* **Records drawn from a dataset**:

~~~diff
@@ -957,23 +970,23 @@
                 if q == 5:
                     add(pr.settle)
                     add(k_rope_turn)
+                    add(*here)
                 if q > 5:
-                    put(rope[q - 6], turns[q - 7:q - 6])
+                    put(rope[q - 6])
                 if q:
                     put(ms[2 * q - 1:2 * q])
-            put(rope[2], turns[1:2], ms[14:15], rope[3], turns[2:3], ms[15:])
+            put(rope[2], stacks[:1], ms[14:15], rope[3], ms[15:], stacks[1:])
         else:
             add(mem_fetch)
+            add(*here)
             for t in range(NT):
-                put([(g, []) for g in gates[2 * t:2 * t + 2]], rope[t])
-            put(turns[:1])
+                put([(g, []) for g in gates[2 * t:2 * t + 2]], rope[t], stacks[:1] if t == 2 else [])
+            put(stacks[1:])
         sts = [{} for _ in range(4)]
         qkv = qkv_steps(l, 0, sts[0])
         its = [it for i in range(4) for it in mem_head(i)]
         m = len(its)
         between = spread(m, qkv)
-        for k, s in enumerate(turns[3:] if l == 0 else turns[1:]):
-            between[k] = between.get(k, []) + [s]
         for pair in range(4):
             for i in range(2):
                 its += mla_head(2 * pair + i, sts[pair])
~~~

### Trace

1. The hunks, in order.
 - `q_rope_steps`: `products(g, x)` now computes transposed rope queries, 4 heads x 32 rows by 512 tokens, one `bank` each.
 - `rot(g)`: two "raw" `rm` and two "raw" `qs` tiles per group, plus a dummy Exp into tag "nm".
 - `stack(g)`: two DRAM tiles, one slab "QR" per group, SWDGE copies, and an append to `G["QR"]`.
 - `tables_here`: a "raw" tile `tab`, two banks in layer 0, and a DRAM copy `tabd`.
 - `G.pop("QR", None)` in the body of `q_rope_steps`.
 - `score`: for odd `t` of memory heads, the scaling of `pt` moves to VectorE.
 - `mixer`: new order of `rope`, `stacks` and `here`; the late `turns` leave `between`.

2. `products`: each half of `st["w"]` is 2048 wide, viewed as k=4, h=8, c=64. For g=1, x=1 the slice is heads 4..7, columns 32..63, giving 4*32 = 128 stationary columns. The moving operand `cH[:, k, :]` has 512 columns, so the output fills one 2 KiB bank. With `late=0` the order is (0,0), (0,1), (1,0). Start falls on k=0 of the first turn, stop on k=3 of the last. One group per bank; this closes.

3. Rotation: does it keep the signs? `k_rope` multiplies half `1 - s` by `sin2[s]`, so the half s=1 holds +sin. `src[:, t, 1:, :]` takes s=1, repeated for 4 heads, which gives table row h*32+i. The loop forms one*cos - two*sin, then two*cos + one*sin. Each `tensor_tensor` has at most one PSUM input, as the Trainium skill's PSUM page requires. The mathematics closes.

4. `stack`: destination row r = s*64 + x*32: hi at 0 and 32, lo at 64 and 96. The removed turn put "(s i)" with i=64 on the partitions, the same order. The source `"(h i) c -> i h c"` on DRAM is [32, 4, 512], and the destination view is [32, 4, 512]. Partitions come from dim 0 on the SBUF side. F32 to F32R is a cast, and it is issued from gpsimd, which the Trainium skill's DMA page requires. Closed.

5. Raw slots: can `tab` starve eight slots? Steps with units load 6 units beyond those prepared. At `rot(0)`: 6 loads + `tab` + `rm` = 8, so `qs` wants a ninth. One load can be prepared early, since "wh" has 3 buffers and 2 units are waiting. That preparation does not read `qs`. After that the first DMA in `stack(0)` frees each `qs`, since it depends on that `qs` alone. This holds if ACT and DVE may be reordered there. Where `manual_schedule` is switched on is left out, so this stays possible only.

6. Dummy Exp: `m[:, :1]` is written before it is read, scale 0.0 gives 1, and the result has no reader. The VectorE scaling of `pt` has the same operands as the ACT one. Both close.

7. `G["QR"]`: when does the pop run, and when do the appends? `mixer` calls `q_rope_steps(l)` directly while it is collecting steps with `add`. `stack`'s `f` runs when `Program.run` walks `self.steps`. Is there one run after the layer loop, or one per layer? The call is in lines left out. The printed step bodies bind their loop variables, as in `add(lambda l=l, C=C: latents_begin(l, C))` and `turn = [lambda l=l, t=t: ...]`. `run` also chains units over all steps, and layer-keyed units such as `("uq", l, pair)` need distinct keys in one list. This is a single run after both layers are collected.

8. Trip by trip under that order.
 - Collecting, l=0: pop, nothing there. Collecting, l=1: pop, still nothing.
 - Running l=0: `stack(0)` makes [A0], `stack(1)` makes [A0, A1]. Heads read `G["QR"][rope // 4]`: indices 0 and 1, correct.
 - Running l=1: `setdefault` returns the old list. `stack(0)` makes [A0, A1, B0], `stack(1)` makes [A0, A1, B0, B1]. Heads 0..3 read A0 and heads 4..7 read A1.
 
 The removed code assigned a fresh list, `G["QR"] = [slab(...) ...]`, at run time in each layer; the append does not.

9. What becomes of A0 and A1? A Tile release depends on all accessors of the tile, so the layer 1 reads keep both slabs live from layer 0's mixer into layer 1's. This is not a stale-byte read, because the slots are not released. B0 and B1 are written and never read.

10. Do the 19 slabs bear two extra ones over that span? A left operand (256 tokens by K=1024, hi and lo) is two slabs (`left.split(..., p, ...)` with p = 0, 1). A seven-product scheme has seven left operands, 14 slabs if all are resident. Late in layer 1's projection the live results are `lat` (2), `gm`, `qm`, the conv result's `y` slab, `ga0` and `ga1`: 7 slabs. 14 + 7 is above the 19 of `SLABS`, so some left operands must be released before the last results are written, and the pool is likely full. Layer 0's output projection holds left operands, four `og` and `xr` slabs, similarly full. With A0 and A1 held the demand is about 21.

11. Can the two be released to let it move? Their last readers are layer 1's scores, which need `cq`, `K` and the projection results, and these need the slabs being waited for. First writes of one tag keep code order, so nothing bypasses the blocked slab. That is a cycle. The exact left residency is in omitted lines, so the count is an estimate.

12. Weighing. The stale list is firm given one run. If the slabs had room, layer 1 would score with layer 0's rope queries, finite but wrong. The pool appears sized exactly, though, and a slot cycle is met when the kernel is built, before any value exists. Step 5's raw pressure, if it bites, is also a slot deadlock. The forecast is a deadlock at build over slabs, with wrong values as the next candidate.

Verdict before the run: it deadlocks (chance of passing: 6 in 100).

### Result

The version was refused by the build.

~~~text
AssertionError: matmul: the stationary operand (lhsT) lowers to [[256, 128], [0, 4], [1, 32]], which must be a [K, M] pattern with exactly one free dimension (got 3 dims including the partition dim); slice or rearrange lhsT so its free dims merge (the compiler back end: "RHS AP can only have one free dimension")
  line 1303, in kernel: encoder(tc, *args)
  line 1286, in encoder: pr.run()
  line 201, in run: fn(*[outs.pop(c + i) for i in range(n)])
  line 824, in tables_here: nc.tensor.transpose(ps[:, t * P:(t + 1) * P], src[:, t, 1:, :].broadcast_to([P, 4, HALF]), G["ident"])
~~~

* **Activity**: Lines to set down from above: the line with "- Collecting, l=0: pop, nothing", the line with "10. Do the 19", and every line between, each exactly as written.

* **Answer section**:
 - Collecting, l=0: pop, nothing there. Collecting, l=1: pop, still nothing.
 - Running l=0: `stack(0)` makes [A0], `stack(1)` makes [A0, A1]. Heads read `G["QR"][rope // 4]`: indices 0 and 1, correct.
 - Running l=1: `setdefault` returns the old list. `stack(0)` makes [A0, A1, B0], `stack(1)` makes [A0, A1, B0, B1]. Heads 0..3 read A0 and heads 4..7 read A1.
 
 The removed code assigned a fresh list, `G["QR"] = [slab(...) ...]`, at run time in each layer; the append does not.

9. What becomes of A0 and A1? A Tile release depends on all accessors of the tile, so the layer 1 reads keep both slabs live from layer 0's mixer into layer 1's. This is not a stale-byte read, because the slots are not released. B0 and B1 are written and never read.

10. Do the 19 slabs bear two extra ones over that span? A left operand (256 tokens by K=1024, hi and lo) is two slabs (`left.split(..., p, ...)` with p = 0, 1). A seven-product scheme has seven left operands, 14 slabs if all are resident. Late in layer 1's projection the live results are `lat` (2), `gm`, `qm`, the conv result's `y` slab, `ga0` and `ga1`: 7 slabs. 14 + 7 is above the 19 of `SLABS`, so some left operands must be released before the last results are written, and the pool is likely full. Layer 0's output projection holds left operands, four `og` and `xr` slabs, similarly full. With A0 and A1 held the demand is about 21.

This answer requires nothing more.